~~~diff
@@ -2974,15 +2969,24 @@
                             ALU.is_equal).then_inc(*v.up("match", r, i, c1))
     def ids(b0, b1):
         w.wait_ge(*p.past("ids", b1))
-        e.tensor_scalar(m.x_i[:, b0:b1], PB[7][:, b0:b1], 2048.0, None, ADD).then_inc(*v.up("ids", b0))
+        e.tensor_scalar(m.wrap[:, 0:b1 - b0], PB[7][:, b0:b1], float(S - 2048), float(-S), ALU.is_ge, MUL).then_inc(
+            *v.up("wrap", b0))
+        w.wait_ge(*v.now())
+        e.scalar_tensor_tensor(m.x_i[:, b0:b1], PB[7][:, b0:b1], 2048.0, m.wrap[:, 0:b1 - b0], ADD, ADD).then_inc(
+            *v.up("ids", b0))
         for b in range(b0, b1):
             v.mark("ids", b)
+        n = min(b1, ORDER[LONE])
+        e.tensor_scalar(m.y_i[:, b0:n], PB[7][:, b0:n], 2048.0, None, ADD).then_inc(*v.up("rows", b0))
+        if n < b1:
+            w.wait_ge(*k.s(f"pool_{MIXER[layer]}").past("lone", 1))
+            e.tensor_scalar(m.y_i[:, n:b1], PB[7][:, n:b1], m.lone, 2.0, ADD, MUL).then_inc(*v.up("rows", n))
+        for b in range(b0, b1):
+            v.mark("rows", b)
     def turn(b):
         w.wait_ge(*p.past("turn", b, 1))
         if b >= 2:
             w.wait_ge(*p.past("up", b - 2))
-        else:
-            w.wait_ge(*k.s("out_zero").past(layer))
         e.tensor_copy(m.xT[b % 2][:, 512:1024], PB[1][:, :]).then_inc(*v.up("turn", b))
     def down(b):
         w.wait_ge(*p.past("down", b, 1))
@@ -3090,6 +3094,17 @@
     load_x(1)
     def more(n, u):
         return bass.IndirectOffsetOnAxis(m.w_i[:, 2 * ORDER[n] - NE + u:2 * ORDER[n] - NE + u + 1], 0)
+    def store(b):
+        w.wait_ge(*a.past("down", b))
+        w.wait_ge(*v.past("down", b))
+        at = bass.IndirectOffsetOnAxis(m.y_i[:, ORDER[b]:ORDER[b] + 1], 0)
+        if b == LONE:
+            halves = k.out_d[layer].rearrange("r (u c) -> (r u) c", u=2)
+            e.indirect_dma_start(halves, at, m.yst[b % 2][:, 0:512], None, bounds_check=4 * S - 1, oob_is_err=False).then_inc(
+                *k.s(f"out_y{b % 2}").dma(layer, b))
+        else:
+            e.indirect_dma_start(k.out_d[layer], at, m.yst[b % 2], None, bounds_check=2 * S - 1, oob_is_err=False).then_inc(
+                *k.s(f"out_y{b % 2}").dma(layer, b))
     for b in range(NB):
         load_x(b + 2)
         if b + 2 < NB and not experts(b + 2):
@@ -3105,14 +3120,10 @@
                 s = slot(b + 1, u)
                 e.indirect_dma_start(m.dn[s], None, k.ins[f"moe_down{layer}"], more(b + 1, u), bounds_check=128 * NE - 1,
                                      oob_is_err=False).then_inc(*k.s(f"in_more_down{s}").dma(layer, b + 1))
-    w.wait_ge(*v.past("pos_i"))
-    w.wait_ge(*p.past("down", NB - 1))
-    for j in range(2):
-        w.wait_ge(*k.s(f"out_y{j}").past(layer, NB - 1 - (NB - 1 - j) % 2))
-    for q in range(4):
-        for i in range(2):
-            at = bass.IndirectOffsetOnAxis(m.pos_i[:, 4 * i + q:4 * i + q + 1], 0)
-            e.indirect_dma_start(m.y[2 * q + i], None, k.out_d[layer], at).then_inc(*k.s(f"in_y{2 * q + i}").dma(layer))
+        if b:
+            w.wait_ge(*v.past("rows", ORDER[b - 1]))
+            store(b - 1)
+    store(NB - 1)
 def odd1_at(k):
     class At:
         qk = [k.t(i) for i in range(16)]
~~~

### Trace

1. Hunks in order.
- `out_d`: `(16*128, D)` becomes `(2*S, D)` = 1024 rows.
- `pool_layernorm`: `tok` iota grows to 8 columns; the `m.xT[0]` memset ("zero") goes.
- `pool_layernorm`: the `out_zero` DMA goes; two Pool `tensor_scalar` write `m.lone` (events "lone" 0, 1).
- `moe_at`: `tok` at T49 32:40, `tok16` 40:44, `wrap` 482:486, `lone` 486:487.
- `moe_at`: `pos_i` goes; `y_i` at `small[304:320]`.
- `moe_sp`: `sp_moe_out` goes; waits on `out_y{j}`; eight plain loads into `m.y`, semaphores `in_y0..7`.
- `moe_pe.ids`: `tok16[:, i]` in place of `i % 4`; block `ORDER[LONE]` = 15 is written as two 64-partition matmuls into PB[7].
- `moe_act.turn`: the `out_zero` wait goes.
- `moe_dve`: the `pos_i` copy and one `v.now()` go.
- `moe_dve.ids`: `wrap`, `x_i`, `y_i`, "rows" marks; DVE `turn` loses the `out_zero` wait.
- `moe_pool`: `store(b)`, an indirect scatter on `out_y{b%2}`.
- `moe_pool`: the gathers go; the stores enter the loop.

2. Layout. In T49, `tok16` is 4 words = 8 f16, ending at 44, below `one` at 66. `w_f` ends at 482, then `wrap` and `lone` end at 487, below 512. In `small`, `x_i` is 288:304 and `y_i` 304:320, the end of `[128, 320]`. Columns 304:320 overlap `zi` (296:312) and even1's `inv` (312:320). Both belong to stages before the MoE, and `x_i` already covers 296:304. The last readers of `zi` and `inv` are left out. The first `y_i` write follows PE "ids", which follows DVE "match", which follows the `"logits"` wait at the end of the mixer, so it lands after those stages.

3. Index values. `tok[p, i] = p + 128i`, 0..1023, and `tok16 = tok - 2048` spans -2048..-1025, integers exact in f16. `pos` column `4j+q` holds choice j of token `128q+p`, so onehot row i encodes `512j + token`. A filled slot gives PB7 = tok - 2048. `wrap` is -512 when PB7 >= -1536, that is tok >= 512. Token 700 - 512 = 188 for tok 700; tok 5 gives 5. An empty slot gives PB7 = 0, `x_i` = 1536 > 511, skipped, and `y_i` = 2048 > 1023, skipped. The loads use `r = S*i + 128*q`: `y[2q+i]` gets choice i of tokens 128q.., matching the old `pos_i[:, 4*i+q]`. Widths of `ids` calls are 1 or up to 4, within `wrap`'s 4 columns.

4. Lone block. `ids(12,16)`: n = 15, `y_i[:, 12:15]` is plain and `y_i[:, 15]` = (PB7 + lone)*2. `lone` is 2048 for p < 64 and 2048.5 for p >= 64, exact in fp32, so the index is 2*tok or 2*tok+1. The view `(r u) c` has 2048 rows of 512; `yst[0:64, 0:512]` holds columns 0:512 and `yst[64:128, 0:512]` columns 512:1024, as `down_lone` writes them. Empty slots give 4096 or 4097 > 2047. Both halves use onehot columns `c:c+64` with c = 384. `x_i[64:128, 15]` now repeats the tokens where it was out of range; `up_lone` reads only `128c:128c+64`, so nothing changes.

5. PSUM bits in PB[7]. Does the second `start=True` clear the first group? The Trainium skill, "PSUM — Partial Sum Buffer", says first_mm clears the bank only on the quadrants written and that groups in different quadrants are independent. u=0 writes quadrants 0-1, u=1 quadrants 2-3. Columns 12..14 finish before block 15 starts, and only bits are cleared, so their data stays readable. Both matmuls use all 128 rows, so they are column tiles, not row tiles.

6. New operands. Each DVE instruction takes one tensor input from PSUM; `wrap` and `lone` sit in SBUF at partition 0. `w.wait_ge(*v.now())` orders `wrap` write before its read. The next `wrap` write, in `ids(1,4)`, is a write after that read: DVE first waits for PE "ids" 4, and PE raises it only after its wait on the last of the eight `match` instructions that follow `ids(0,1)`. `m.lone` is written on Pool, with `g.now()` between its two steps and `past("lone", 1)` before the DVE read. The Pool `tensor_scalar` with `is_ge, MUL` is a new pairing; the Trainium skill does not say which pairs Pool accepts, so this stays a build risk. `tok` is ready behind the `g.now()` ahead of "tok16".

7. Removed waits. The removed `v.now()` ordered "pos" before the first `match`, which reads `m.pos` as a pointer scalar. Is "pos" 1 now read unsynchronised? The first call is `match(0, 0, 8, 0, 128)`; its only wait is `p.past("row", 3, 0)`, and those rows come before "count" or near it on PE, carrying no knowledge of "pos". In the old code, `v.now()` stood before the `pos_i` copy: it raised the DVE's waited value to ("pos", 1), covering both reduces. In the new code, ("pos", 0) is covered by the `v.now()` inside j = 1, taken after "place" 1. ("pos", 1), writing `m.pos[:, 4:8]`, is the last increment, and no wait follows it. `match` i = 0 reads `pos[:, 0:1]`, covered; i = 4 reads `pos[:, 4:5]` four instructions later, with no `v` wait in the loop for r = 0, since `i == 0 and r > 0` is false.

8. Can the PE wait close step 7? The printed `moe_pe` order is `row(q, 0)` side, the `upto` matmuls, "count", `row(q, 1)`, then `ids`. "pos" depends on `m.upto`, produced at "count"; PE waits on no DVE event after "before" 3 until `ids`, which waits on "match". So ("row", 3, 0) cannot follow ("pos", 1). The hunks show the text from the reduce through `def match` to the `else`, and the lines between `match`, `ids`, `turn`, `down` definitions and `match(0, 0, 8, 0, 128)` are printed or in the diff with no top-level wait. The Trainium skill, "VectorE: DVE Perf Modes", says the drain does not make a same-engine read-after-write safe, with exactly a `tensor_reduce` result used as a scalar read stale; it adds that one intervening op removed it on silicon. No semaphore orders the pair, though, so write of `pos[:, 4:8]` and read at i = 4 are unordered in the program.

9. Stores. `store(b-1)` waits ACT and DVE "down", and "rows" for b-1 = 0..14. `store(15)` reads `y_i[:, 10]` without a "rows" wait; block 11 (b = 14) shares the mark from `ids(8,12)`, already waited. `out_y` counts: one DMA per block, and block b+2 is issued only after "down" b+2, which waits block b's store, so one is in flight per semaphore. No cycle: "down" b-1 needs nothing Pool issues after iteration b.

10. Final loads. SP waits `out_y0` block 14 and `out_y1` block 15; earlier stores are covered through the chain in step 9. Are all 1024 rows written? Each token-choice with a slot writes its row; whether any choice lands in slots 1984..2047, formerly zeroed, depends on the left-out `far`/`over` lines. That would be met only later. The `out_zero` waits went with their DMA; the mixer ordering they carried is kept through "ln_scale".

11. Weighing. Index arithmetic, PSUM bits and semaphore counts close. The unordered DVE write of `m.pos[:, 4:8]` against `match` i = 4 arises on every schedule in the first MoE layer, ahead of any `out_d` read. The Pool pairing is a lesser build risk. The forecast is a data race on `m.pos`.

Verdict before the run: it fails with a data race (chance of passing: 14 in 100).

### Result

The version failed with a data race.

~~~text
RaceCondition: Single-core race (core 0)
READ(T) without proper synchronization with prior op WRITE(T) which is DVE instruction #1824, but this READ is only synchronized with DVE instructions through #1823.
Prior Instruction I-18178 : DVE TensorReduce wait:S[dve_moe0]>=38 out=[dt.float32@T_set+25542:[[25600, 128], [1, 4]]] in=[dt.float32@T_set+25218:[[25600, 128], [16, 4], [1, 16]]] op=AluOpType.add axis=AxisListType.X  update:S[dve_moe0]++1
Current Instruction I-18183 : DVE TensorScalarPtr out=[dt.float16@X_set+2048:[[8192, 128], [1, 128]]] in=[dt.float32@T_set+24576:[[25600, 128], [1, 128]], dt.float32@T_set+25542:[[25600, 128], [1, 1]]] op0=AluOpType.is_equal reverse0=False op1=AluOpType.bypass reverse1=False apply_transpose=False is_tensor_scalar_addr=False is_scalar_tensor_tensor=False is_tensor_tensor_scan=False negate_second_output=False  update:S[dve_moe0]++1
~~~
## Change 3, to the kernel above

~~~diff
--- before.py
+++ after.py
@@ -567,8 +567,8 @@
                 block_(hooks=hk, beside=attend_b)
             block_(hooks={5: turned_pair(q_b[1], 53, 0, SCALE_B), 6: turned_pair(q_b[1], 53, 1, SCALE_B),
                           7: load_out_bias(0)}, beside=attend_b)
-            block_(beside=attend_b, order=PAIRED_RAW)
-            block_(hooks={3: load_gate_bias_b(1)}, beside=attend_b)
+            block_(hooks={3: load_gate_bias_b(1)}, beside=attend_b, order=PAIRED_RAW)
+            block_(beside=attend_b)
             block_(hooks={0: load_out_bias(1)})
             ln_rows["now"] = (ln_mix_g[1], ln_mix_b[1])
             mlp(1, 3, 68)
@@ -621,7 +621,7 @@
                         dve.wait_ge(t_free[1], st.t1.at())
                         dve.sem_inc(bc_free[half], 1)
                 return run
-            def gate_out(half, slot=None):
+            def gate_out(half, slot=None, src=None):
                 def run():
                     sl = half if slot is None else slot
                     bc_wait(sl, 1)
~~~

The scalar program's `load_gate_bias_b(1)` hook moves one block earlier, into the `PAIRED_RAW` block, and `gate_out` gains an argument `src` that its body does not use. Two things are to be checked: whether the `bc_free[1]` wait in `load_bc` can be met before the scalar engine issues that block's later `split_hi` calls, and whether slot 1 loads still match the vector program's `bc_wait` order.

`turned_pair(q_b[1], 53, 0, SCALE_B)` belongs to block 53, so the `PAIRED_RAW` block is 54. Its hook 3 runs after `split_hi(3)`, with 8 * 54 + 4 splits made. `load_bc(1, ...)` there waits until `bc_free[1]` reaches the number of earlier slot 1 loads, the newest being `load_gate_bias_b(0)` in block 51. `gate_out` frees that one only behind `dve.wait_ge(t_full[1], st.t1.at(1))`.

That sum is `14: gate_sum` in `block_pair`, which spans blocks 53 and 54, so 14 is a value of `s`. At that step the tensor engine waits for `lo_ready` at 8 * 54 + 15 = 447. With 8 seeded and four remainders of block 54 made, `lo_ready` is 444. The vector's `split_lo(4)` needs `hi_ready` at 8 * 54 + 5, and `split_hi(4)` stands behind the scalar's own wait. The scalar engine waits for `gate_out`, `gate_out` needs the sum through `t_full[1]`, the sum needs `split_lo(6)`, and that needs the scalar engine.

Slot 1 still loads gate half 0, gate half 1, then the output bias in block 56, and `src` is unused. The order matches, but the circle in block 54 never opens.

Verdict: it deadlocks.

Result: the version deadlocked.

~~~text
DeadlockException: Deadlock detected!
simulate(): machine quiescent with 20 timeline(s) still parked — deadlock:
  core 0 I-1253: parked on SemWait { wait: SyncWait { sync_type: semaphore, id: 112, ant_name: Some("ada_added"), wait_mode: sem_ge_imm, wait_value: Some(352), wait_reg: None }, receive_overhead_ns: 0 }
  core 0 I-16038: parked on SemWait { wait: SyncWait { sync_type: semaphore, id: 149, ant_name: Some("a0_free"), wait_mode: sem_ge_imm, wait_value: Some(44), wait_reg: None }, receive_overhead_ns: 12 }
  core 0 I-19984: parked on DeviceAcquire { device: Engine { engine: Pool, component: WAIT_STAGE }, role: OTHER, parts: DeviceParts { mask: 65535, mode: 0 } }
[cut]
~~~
- - -
### [Your task]
Taking the entries above, write out exactly each line from the one holding "an indirect scatter" to the one holding "2. Layout. In", both included, and stop there.

### [Exercise response]
- `moe_pool`: `store(b)`, an indirect scatter on `out_y{b%2}`.
- `moe_pool`: the gathers go; the stores enter the loop.

2. Layout. In T49, `tok16` is 4 words = 8 f16, ending at 44, below `one` at 66. `w_f` ends at 482, then `wrap` and `lone` end at 487, below 512. In `small`, `x_i` is 288:304 and `y_i` 304:320, the end of `[128, 320]`. Columns 304:320 overlap `zi` (296:312) and even1's `inv` (312:320). Both belong to stages before the MoE, and `x_i` already covers 296:304. The last readers of `zi` and `inv` are left out. The first `y_i` write follows PE "ids", which follows DVE "match", which follows the `"logits"` wait at the end of the mixer, so it lands after those stages.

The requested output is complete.